Exercise details: Respond with exact copies of the lines running from the line that contains "The trace in" to the end of the material.

Material provided:
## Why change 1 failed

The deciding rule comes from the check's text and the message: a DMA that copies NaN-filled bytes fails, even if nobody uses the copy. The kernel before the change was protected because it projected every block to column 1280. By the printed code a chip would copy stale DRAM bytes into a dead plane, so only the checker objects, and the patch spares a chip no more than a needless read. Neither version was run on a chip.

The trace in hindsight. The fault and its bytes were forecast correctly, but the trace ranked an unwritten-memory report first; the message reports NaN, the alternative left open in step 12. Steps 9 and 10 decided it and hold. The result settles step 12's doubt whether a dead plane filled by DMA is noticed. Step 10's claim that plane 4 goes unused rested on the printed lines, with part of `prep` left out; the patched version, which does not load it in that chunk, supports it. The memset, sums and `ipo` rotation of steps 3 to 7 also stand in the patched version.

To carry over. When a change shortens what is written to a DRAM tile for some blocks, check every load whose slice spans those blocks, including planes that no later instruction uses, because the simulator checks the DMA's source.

Response:
The trace in hindsight. The fault and its bytes were forecast correctly, but the trace ranked an unwritten-memory report first; the message reports NaN, the alternative left open in step 12. Steps 9 and 10 decided it and hold. The result settles step 12's doubt whether a dead plane filled by DMA is noticed. Step 10's claim that plane 4 goes unused rested on the printed lines, with part of `prep` left out; the patched version, which does not load it in that chunk, supports it. The memset, sums and `ipo` rotation of steps 3 to 7 also stand in the patched version.

To carry over. When a change shortens what is written to a DRAM tile for some blocks, check every load whose slice spans those blocks, including planes that no later instruction uses, because the simulator checks the DMA's source.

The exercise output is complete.